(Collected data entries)
┏━━

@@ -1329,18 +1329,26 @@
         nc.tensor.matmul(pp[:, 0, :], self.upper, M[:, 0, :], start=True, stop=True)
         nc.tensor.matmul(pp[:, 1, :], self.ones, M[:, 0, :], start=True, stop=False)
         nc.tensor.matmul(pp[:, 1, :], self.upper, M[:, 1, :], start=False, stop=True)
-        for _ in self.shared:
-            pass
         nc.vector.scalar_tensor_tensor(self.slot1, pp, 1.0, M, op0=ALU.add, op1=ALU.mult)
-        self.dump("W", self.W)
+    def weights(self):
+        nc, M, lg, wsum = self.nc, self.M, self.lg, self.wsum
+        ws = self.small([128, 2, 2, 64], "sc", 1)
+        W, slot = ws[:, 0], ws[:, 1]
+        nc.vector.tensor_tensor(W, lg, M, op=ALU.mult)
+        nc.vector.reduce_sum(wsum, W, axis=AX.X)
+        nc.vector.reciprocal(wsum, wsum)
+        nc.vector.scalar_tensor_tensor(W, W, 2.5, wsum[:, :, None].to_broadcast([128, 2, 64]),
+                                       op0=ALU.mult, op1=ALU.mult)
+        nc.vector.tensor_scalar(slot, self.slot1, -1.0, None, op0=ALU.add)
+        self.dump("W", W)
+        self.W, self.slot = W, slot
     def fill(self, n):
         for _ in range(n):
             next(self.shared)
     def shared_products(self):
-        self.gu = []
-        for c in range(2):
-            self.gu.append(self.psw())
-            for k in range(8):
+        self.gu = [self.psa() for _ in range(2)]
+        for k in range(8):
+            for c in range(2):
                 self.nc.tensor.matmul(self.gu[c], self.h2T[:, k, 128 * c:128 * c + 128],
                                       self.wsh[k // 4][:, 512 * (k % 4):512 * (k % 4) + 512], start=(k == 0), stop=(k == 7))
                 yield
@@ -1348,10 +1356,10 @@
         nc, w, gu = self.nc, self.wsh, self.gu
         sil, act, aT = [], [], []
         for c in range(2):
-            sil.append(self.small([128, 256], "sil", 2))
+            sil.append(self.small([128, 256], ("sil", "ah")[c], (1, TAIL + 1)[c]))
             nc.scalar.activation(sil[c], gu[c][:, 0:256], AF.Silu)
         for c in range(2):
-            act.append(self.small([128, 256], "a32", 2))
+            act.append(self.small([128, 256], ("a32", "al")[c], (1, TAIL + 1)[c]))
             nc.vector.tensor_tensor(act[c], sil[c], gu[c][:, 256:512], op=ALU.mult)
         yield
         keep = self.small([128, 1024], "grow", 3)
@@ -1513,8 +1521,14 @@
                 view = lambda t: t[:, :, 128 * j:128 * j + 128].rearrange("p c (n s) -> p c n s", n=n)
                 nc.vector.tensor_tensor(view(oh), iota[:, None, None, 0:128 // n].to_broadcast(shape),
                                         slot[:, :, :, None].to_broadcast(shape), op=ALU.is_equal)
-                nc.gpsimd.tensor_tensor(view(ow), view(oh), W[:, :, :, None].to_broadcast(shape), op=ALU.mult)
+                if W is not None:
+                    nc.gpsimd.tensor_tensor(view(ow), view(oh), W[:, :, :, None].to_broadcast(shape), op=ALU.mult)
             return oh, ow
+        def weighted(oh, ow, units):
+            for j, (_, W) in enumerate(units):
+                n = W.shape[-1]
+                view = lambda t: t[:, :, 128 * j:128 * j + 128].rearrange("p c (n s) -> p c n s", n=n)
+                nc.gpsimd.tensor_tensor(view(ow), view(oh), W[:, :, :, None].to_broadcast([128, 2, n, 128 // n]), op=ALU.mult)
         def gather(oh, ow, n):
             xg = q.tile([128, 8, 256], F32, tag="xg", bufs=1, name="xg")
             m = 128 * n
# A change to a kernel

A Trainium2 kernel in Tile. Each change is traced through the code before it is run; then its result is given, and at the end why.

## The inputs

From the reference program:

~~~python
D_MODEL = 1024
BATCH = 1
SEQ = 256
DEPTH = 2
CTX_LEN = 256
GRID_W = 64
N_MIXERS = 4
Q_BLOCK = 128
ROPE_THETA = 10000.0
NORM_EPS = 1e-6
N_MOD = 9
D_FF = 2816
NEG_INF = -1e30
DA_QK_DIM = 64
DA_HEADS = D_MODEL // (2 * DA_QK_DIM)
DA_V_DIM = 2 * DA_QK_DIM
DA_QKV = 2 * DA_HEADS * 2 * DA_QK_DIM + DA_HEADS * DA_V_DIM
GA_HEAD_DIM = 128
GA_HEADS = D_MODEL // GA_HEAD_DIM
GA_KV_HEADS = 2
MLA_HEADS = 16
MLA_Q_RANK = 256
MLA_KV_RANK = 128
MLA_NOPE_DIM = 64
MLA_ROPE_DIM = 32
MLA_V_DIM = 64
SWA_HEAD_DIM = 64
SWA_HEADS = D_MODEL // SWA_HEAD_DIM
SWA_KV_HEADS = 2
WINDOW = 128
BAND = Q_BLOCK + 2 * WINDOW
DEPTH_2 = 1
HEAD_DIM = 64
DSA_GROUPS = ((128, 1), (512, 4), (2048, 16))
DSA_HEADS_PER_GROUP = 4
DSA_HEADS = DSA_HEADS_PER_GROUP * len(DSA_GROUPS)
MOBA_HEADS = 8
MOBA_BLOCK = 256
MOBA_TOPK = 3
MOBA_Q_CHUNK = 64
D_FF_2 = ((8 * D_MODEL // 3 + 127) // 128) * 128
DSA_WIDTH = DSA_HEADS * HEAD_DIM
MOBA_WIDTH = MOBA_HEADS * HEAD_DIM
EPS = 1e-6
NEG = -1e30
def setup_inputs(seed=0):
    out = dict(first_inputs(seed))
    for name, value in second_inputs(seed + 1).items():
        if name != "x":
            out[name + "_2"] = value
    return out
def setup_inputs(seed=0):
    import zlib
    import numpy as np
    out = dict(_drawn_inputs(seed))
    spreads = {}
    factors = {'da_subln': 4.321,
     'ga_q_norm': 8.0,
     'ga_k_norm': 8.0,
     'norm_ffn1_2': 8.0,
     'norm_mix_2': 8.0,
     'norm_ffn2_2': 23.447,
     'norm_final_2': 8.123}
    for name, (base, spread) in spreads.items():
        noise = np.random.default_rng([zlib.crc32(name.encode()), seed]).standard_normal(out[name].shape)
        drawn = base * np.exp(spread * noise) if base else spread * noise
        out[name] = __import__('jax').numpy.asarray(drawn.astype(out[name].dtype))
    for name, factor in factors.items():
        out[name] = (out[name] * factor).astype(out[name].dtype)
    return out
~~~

┗━━

→ ACTIVITY: Output the lines of the records above exactly as they appear, from the line containing "for _ in range(2)]" through the line containing "return oh, ow".

→ OUTPUT FOR THIS TASK:
+        self.gu = [self.psa() for _ in range(2)]
+        for k in range(8):
+            for c in range(2):
                 self.nc.tensor.matmul(self.gu[c], self.h2T[:, k, 128 * c:128 * c + 128],
                                       self.wsh[k // 4][:, 512 * (k % 4):512 * (k % 4) + 512], start=(k == 0), stop=(k == 7))
                 yield
@@ -1348,10 +1356,10 @@
         nc, w, gu = self.nc, self.wsh, self.gu
         sil, act, aT = [], [], []
         for c in range(2):
-            sil.append(self.small([128, 256], "sil", 2))
+            sil.append(self.small([128, 256], ("sil", "ah")[c], (1, TAIL + 1)[c]))
             nc.scalar.activation(sil[c], gu[c][:, 0:256], AF.Silu)
         for c in range(2):
-            act.append(self.small([128, 256], "a32", 2))
+            act.append(self.small([128, 256], ("a32", "al")[c], (1, TAIL + 1)[c]))
             nc.vector.tensor_tensor(act[c], sil[c], gu[c][:, 256:512], op=ALU.mult)
         yield
         keep = self.small([128, 1024], "grow", 3)
@@ -1513,8 +1521,14 @@
                 view = lambda t: t[:, :, 128 * j:128 * j + 128].rearrange("p c (n s) -> p c n s", n=n)
                 nc.vector.tensor_tensor(view(oh), iota[:, None, None, 0:128 // n].to_broadcast(shape),
                                         slot[:, :, :, None].to_broadcast(shape), op=ALU.is_equal)
-                nc.gpsimd.tensor_tensor(view(ow), view(oh), W[:, :, :, None].to_broadcast(shape), op=ALU.mult)
+                if W is not None:
+                    nc.gpsimd.tensor_tensor(view(ow), view(oh), W[:, :, :, None].to_broadcast(shape), op=ALU.mult)
             return oh, ow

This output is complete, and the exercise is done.